What you need to do
Below is some data. Retype exactly the lines starting at the one with "- Pool: two" and ending at the one with "3. Route steps.".

****************************************

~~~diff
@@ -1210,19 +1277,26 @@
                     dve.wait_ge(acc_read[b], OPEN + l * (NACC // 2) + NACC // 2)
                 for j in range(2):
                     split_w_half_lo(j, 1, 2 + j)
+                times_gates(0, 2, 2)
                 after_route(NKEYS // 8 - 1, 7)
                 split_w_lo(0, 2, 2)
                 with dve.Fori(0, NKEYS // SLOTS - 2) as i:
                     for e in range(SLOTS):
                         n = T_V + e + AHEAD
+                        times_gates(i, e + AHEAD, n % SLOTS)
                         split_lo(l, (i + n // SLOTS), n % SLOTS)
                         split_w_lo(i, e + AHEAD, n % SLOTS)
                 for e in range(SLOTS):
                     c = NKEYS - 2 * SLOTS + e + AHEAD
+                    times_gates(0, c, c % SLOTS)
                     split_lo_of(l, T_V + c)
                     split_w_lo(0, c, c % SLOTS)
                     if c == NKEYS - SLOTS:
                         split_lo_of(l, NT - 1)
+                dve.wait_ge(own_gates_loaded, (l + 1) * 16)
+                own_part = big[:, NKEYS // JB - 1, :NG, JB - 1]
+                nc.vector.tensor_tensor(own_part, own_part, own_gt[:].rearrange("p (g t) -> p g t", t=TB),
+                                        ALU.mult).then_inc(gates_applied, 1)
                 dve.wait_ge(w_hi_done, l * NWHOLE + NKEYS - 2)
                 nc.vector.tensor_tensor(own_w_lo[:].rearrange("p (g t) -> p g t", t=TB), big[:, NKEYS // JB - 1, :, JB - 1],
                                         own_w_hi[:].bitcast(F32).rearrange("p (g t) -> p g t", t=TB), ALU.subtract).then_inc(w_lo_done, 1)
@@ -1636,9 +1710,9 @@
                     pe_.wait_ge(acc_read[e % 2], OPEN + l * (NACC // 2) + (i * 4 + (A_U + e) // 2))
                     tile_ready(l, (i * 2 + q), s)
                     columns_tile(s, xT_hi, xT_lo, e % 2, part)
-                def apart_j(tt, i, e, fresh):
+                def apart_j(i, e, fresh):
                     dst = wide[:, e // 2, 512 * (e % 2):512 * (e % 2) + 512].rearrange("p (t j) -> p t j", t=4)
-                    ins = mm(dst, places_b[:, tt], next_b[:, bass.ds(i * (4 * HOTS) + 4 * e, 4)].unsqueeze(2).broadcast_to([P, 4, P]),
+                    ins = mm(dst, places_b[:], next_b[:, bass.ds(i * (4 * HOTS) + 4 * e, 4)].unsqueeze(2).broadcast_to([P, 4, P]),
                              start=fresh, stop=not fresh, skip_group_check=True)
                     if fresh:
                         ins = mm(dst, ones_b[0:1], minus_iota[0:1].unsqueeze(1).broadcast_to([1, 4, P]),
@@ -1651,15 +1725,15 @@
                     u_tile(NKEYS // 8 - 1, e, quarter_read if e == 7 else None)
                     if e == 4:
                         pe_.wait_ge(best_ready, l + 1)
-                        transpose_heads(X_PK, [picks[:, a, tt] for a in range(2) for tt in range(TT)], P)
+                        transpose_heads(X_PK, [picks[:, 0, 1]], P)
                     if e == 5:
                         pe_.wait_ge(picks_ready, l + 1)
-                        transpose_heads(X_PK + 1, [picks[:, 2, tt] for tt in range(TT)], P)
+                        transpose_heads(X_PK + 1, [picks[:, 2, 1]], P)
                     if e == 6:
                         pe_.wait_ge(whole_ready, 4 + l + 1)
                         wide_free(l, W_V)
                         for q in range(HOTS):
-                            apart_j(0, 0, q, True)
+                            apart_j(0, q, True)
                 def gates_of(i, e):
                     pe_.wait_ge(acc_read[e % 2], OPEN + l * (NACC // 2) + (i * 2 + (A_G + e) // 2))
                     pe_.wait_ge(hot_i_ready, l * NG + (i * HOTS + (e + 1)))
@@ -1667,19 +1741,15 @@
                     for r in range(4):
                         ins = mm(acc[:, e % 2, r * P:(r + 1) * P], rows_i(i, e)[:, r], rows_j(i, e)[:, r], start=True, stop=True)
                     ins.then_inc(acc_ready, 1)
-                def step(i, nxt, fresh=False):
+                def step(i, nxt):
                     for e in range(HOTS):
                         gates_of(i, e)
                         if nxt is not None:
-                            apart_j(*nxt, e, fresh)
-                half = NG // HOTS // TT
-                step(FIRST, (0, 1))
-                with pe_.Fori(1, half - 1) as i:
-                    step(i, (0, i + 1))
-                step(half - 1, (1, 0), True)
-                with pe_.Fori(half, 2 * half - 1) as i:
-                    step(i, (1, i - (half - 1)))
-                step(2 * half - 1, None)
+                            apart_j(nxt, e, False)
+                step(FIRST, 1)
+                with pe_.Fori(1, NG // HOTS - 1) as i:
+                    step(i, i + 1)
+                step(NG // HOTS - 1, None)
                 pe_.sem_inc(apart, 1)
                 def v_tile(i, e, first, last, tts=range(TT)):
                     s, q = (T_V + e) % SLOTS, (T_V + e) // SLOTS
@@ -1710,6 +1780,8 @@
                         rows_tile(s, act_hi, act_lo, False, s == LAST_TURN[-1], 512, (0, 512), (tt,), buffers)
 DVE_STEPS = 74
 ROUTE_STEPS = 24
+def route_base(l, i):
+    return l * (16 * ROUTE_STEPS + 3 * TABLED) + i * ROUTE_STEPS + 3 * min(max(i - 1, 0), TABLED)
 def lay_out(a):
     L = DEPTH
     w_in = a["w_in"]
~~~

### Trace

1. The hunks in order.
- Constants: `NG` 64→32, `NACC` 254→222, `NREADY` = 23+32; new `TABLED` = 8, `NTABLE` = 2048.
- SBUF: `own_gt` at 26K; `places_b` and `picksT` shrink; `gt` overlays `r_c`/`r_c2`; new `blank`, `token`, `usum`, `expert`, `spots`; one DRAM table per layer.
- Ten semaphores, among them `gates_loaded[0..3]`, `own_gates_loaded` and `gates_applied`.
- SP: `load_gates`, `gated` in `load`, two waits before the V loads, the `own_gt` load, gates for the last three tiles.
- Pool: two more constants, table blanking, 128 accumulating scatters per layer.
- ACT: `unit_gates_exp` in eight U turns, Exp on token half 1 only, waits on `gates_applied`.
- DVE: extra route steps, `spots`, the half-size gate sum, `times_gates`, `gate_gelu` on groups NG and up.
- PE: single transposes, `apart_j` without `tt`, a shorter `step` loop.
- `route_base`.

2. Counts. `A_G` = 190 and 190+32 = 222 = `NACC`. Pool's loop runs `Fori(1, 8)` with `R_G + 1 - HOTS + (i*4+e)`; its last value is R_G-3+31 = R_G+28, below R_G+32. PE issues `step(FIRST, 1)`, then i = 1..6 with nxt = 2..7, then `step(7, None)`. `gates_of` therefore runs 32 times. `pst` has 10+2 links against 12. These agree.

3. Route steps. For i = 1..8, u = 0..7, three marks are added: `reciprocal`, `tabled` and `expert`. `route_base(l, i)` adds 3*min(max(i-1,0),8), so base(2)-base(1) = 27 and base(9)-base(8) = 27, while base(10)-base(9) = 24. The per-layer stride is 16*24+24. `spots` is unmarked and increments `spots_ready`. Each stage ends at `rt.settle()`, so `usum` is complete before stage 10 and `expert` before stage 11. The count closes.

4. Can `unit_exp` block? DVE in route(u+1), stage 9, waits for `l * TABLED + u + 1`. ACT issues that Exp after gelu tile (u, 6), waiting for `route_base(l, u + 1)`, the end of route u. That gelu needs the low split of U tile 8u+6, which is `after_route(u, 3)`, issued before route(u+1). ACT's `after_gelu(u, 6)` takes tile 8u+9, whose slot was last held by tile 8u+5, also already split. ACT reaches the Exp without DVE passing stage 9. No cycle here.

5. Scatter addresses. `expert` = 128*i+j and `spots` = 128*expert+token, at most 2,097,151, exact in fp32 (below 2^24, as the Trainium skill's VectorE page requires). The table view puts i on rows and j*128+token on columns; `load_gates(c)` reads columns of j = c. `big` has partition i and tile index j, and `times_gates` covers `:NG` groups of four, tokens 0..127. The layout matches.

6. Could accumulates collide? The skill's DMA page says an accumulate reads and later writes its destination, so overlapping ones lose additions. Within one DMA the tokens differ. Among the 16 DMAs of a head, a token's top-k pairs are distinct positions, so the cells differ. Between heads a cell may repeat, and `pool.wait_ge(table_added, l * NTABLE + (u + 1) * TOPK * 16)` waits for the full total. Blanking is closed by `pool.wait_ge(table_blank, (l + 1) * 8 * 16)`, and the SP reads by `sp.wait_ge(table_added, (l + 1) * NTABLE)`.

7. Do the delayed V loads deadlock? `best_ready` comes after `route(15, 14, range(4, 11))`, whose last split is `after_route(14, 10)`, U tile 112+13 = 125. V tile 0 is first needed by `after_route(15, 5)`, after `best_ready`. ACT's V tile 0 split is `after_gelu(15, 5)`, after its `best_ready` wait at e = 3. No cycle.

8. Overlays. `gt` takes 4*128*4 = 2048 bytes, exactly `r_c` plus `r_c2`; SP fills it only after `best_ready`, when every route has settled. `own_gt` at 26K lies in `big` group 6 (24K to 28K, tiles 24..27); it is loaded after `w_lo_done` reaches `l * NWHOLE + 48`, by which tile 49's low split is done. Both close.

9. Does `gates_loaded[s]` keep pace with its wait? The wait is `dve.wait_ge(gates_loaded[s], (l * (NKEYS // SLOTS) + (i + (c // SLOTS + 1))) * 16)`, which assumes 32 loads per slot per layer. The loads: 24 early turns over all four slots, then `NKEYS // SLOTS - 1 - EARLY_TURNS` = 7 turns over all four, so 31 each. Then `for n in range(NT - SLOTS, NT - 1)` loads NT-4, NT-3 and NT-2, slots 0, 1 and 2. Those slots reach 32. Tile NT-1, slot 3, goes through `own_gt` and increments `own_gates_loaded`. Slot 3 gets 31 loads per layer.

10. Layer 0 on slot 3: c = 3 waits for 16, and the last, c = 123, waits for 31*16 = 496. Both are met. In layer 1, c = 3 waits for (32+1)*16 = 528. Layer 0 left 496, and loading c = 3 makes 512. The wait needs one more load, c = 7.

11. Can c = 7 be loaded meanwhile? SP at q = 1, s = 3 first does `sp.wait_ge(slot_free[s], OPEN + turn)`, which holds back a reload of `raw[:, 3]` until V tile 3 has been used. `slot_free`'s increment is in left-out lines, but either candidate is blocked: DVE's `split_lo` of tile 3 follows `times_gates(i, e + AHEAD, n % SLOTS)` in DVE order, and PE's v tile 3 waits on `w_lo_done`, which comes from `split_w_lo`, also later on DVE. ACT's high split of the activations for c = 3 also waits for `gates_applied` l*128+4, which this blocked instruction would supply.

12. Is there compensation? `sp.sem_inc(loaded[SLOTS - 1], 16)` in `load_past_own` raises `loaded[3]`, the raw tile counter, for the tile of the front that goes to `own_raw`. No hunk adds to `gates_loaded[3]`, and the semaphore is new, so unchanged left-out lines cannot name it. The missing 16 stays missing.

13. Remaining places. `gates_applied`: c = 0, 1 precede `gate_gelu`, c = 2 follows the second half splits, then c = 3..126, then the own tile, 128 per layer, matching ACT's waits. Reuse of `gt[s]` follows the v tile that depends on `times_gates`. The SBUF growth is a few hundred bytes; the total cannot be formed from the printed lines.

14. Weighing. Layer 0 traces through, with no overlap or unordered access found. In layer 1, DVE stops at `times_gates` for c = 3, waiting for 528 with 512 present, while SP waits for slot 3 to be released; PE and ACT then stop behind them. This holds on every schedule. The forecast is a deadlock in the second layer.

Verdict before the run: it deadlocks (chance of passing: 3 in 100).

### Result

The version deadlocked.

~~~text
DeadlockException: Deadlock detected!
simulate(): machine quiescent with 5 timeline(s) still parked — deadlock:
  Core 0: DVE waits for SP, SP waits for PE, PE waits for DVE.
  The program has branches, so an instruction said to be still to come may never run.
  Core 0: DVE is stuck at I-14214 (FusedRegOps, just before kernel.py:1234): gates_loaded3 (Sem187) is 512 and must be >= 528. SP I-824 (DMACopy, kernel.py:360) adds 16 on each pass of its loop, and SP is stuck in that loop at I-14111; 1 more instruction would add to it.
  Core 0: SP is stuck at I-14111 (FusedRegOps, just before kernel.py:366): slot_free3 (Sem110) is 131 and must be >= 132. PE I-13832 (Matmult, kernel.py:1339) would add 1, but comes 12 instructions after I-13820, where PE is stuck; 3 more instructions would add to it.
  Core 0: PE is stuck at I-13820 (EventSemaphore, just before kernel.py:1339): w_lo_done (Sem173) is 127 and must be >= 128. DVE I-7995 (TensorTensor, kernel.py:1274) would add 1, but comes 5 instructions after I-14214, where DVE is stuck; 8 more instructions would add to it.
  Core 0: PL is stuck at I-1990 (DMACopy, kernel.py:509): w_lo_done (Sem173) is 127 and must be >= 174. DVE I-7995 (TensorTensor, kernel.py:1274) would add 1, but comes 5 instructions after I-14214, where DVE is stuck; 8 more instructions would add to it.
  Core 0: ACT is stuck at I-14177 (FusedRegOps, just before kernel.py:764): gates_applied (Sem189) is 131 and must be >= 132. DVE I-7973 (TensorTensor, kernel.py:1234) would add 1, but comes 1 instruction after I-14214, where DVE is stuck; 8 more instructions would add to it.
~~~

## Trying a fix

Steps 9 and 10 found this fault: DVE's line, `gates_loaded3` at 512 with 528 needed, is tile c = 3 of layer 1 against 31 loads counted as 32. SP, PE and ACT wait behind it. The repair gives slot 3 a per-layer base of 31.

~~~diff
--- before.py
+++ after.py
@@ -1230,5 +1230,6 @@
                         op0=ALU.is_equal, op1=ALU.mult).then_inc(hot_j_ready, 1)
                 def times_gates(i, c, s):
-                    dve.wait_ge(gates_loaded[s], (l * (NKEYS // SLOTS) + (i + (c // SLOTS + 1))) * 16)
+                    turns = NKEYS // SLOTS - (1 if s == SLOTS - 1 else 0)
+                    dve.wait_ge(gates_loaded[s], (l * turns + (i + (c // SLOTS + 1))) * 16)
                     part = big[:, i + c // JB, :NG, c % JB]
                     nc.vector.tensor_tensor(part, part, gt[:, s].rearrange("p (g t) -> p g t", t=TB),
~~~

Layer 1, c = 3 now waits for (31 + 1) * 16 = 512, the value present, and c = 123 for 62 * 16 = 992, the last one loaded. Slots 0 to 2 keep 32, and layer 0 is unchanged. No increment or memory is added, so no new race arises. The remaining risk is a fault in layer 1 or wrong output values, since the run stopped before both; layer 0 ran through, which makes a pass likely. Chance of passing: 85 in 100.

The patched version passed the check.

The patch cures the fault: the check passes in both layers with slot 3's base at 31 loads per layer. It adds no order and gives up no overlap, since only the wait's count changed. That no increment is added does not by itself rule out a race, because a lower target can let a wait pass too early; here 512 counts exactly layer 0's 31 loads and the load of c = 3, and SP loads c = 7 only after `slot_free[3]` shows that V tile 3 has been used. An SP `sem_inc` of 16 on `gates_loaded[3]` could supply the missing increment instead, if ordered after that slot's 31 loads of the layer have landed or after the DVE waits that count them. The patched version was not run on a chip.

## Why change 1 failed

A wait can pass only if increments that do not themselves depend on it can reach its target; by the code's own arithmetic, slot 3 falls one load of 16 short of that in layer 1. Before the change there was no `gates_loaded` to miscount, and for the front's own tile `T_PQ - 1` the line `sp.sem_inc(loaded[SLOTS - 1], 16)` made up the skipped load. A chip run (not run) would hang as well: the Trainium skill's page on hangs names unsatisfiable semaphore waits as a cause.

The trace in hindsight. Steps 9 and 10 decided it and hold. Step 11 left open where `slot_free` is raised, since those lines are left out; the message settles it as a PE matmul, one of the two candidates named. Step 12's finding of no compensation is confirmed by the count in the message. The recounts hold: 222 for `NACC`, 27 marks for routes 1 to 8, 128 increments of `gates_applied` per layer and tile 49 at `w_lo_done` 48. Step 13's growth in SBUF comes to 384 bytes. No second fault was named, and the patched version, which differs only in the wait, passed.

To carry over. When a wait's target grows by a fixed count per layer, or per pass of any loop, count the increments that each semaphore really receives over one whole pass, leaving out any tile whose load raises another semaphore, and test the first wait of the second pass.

****************************************

Final answer
- Pool: two more constants, table blanking, 128 accumulating scatters per layer.
- ACT: `unit_gates_exp` in eight U turns, Exp on token half 1 only, waits on `gates_applied`.
- DVE: extra route steps, `spots`, the half-size gate sum, `times_gates`, `gate_gelu` on groups NG and up.
- PE: single transposes, `apart_j` without `tt`, a shorter `step` loop.
- `route_base`.

2. Counts. `A_G` = 190 and 190+32 = 222 = `NACC`. Pool's loop runs `Fori(1, 8)` with `R_G + 1 - HOTS + (i*4+e)`; its last value is R_G-3+31 = R_G+28, below R_G+32. PE issues `step(FIRST, 1)`, then i = 1..6 with nxt = 2..7, then `step(7, None)`. `gates_of` therefore runs 32 times. `pst` has 10+2 links against 12. These agree.

3. Route steps. For i = 1..8, u = 0..7, three marks are added: `reciprocal`, `tabled` and `expert`. `route_base(l, i)` adds 3*min(max(i-1,0),8), so base(2)-base(1) = 27 and base(9)-base(8) = 27, while base(10)-base(9) = 24. The per-layer stride is 16*24+24. `spots` is unmarked and increments `spots_ready`. Each stage ends at `rt.settle()`, so `usum` is complete before stage 10 and `expert` before stage 11. The count closes.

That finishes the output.